*** Opening of RECORDS PROVIDED ***

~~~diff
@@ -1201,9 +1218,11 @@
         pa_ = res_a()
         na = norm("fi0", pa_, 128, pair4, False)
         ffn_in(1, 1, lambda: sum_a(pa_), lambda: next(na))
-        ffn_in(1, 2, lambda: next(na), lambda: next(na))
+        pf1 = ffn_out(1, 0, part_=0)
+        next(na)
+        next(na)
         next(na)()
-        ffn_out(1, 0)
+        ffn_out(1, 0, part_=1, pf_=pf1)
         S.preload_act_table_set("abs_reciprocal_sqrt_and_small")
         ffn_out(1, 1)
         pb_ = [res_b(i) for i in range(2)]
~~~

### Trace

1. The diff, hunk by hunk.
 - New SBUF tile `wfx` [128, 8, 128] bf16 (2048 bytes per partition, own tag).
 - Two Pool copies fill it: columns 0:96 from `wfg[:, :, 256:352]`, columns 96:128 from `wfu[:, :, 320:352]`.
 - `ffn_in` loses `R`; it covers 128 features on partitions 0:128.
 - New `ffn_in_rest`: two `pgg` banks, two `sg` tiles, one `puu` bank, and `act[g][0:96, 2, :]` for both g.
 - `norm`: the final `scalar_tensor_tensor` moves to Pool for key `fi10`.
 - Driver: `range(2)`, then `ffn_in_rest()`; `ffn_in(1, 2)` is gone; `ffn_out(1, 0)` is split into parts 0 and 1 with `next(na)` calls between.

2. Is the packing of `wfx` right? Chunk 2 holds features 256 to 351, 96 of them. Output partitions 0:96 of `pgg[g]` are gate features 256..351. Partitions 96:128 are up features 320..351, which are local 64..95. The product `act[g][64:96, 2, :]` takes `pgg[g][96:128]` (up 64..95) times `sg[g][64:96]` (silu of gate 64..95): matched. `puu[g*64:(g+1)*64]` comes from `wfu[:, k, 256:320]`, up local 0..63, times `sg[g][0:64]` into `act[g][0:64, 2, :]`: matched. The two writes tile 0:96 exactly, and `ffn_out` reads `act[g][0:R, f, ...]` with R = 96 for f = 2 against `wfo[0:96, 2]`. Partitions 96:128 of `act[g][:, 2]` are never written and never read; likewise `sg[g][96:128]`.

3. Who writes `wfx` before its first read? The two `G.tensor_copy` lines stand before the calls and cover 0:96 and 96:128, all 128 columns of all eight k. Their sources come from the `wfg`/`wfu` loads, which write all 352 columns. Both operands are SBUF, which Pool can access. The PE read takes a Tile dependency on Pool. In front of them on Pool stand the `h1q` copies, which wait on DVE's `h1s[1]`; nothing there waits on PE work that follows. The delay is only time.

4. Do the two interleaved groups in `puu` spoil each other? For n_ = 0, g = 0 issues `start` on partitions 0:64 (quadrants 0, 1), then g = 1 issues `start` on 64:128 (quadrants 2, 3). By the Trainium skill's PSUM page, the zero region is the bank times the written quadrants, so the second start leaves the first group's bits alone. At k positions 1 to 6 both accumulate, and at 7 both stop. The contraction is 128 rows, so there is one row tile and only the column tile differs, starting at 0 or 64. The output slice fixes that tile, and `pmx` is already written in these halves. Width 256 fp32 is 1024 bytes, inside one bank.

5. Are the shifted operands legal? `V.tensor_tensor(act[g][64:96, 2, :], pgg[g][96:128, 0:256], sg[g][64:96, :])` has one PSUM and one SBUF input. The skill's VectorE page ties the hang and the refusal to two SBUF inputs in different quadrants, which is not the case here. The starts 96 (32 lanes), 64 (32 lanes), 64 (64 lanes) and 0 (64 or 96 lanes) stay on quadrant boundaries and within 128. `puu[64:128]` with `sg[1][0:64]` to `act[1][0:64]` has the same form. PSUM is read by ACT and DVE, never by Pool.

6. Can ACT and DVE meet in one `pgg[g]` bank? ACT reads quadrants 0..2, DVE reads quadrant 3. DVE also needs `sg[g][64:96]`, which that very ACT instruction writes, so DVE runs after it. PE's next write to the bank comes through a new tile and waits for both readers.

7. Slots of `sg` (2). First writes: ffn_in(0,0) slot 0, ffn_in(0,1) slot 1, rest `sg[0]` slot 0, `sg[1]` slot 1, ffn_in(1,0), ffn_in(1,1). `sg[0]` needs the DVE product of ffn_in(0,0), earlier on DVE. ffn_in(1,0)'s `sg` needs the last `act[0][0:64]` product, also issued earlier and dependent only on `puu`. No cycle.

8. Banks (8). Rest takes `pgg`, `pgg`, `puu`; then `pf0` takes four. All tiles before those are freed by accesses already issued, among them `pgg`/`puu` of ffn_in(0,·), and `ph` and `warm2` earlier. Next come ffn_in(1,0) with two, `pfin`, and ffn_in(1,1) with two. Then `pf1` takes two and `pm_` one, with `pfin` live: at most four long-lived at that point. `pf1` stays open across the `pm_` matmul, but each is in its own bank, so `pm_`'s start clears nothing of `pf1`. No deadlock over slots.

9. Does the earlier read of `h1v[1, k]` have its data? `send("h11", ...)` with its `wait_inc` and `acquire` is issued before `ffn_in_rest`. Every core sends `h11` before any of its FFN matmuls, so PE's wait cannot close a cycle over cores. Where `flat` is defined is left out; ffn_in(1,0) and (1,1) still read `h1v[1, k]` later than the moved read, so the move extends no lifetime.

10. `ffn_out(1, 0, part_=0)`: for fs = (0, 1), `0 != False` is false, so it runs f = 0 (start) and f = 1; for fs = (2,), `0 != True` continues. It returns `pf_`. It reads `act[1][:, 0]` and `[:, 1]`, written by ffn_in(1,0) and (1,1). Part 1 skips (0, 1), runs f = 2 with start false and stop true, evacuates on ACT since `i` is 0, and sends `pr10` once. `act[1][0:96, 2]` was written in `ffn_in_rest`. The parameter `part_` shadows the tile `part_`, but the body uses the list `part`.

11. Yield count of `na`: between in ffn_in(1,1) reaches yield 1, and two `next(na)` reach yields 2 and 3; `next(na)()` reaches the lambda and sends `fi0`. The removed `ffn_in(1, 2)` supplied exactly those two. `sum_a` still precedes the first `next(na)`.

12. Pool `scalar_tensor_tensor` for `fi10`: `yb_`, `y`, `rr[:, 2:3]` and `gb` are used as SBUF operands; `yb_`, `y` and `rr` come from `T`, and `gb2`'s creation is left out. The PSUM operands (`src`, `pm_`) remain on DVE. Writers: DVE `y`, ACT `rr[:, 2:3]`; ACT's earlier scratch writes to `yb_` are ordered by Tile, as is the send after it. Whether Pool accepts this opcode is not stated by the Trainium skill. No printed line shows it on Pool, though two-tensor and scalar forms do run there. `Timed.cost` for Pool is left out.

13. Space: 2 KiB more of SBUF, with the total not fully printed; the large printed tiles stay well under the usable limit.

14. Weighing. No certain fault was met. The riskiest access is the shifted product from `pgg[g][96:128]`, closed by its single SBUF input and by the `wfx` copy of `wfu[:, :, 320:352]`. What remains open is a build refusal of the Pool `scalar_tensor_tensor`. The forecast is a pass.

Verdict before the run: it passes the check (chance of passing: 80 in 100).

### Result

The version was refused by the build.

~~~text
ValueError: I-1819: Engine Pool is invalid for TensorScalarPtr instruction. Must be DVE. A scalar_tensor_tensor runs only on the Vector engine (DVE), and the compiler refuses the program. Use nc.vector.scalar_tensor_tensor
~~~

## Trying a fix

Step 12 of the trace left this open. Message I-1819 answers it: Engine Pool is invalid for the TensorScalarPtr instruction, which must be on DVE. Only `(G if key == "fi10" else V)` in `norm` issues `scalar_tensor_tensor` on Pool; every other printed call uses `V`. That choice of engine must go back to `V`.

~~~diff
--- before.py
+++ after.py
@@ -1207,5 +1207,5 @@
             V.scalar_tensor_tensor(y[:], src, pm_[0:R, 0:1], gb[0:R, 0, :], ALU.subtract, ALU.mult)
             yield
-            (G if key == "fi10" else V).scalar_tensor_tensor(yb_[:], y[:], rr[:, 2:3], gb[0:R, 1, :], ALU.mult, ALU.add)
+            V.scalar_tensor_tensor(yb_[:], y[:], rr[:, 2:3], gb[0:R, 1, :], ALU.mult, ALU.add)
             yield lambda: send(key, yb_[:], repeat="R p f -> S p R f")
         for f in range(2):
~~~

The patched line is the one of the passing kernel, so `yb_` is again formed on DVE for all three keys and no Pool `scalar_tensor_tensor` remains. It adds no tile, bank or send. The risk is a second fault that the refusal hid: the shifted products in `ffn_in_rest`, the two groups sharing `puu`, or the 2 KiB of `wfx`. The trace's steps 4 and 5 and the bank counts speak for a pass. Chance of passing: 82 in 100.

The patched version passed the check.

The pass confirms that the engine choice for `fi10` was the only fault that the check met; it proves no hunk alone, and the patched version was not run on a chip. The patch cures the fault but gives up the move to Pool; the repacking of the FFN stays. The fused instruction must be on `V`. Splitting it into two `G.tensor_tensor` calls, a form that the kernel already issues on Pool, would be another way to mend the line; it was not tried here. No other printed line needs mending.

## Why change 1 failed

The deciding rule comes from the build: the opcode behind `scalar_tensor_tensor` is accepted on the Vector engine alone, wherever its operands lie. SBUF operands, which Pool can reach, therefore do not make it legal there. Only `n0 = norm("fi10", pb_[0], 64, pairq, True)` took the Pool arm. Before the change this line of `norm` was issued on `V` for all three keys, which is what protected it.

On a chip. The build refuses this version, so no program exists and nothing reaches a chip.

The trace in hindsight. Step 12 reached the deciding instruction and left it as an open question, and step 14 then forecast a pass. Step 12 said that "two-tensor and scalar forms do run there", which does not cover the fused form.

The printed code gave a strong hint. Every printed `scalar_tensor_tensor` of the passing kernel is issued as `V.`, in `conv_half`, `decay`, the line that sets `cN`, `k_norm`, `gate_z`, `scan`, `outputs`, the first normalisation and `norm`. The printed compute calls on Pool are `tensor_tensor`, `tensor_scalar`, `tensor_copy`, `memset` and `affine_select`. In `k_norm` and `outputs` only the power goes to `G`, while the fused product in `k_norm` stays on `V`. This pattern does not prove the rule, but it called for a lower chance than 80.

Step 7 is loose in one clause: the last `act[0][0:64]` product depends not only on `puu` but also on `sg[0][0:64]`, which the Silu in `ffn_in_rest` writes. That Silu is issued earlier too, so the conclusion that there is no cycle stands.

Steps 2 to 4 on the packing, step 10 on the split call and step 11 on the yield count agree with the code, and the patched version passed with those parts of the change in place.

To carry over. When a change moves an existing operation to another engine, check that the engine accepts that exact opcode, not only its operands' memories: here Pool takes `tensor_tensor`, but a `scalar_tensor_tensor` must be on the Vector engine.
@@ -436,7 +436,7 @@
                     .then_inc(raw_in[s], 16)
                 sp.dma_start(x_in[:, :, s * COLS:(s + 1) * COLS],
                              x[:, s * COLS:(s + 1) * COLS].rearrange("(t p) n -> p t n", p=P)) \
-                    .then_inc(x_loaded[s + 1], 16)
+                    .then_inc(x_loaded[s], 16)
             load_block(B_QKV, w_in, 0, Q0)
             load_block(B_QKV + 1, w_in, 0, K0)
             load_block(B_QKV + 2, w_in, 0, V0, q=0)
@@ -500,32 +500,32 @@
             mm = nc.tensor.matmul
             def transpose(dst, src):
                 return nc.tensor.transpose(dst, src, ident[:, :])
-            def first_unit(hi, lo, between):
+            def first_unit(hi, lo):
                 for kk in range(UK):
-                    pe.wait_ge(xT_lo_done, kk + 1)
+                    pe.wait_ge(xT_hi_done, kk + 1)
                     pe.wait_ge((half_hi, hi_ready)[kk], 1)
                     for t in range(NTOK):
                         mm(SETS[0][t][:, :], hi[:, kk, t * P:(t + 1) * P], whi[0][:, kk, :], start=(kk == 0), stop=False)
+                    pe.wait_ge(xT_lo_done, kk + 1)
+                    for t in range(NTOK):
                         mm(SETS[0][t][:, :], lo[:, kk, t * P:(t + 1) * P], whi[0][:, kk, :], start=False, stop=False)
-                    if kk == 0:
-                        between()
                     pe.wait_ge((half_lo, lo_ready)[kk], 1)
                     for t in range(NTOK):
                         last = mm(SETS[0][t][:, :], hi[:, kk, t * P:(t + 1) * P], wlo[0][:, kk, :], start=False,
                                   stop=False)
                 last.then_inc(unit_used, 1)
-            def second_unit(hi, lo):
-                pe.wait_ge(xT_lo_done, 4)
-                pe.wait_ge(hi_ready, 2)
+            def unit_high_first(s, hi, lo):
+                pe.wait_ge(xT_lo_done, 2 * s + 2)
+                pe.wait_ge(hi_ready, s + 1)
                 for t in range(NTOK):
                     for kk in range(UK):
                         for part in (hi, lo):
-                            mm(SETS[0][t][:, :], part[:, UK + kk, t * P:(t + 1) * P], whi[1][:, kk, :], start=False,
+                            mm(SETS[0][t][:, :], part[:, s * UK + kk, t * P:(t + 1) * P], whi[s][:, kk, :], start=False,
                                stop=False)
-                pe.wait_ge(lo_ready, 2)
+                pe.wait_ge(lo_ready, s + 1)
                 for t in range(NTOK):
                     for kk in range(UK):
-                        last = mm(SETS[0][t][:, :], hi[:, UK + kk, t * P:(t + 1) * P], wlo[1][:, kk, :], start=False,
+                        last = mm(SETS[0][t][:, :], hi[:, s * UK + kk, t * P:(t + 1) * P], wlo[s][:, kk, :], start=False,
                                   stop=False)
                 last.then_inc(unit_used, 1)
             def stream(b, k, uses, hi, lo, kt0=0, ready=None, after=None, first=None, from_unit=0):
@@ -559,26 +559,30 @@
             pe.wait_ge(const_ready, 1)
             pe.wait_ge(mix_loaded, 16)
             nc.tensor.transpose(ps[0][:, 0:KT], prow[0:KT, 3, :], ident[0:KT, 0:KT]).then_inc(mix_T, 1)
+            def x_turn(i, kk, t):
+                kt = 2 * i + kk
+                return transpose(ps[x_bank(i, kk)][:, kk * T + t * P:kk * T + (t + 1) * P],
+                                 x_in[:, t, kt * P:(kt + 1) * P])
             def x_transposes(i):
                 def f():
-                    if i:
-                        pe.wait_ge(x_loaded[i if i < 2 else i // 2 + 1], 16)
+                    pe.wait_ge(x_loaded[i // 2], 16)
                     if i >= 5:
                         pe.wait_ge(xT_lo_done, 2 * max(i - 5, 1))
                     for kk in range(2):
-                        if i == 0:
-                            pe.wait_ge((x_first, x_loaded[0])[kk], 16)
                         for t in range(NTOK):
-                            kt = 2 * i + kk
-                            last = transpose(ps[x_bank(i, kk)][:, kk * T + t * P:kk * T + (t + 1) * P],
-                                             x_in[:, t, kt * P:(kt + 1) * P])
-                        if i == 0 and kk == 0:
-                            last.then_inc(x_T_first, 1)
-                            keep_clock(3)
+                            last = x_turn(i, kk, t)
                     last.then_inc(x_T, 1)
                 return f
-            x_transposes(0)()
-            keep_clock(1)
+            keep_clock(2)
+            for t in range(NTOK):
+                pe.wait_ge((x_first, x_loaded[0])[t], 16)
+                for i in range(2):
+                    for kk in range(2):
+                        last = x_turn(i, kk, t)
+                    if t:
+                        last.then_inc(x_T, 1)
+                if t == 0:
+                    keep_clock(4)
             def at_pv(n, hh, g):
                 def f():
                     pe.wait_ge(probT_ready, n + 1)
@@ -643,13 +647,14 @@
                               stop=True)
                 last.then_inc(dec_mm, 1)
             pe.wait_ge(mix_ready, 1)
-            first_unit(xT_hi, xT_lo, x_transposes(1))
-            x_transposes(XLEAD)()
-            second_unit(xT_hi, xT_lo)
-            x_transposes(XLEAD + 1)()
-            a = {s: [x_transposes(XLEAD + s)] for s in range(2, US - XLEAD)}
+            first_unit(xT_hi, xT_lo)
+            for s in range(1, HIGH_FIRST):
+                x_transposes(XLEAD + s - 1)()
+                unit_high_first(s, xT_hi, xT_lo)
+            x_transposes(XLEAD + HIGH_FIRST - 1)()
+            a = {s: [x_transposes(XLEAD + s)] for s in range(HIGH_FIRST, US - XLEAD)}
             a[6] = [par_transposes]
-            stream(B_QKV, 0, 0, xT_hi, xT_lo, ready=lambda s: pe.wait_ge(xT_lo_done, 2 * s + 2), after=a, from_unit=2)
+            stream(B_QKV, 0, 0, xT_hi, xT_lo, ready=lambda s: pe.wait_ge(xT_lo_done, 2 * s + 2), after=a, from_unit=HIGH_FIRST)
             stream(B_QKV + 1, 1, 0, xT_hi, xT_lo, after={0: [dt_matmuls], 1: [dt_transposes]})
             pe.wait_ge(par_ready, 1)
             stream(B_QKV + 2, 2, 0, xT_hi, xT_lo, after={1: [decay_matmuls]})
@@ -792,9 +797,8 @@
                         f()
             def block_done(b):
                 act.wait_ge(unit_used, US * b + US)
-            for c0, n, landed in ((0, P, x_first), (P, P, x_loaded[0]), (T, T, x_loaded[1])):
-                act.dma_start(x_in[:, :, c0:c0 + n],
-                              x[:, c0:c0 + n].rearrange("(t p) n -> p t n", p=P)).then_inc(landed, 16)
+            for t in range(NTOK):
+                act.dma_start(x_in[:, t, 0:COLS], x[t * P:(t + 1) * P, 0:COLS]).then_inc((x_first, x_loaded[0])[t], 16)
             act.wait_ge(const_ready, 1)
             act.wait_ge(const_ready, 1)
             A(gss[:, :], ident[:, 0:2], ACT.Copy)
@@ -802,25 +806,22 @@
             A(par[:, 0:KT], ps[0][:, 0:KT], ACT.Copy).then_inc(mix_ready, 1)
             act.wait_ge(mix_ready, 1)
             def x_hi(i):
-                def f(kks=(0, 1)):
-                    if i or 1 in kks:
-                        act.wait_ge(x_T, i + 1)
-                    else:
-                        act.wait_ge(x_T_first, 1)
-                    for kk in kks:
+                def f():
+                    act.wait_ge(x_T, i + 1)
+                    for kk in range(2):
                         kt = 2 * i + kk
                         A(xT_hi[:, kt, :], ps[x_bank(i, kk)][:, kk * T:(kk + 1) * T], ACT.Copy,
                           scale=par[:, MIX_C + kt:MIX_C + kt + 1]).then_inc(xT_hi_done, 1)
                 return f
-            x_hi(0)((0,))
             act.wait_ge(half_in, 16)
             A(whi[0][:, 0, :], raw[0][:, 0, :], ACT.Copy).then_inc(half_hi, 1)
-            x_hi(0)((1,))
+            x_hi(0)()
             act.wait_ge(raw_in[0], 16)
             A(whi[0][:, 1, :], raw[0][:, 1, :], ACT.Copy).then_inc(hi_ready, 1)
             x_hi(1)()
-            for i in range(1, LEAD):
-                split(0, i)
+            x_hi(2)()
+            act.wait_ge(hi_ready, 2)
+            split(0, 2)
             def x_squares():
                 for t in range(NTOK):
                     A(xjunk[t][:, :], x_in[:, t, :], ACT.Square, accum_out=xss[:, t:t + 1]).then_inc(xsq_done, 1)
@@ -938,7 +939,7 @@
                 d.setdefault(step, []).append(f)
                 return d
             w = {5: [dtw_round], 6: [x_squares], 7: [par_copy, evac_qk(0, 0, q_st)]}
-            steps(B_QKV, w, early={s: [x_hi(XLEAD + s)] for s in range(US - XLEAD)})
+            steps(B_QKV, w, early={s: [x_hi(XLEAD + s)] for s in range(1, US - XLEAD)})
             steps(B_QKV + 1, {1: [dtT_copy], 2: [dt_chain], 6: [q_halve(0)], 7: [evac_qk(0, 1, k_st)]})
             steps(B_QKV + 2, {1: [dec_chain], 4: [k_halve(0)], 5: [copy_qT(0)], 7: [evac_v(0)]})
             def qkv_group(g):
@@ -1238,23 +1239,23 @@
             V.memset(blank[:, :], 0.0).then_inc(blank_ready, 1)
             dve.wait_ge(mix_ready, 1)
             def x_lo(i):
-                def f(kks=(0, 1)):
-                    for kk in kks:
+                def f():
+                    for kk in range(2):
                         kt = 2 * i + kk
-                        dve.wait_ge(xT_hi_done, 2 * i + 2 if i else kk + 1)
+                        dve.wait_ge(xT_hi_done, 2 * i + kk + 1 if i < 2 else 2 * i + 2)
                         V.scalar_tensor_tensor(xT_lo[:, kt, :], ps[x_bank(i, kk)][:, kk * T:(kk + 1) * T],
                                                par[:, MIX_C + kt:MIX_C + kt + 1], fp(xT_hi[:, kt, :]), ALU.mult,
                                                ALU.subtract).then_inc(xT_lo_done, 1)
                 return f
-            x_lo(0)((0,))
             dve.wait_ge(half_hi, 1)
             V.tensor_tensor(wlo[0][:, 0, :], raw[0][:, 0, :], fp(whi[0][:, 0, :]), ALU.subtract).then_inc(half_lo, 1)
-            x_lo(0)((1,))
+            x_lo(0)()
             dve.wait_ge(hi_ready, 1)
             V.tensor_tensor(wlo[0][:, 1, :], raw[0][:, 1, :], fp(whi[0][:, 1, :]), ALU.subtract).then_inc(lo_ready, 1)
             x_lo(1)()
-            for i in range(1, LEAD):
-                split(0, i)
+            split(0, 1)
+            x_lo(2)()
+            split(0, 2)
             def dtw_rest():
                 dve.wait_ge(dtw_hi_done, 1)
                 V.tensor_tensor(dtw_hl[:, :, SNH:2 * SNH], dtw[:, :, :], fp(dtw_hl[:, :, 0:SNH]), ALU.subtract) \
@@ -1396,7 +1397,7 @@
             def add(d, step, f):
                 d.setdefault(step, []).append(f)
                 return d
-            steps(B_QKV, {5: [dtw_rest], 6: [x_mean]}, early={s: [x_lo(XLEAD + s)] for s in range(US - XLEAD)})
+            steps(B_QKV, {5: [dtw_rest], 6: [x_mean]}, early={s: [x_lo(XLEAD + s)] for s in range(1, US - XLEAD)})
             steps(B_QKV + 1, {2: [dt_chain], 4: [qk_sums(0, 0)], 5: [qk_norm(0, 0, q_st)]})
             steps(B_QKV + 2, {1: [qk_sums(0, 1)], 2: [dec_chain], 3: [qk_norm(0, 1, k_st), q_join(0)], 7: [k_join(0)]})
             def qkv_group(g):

*** Close of RECORDS PROVIDED ***

— TASK STATEMENT —
Please list every line of the records that contains "input".

— SOLUTION FOR THIS PROBLEM —
5. Are the shifted operands legal? `V.tensor_tensor(act[g][64:96, 2, :], pgg[g][96:128, 0:256], sg[g][64:96, :])` has one PSUM and one SBUF input. The skill's VectorE page ties the hang and the refusal to two SBUF inputs in different quadrants, which is not the case here. The starts 96 (32 lanes), 64 (32 lanes), 64 (64 lanes) and 0 (64 or 96 lanes) stay on quadrant boundaries and within 128. `puu[64:128]` with `sg[1][0:64]` to `act[1][0:64]` has the same form. PSUM is read by ACT and DVE, never by Pool.
14. Weighing. No certain fault was met. The riskiest access is the shifted product from `pgg[g][96:128]`, closed by its single SBUF input and by the `wfx` copy of `wfu[:, :, 320:352]`. What remains open is a build refusal of the Pool `scalar_tensor_tensor`. The forecast is a pass.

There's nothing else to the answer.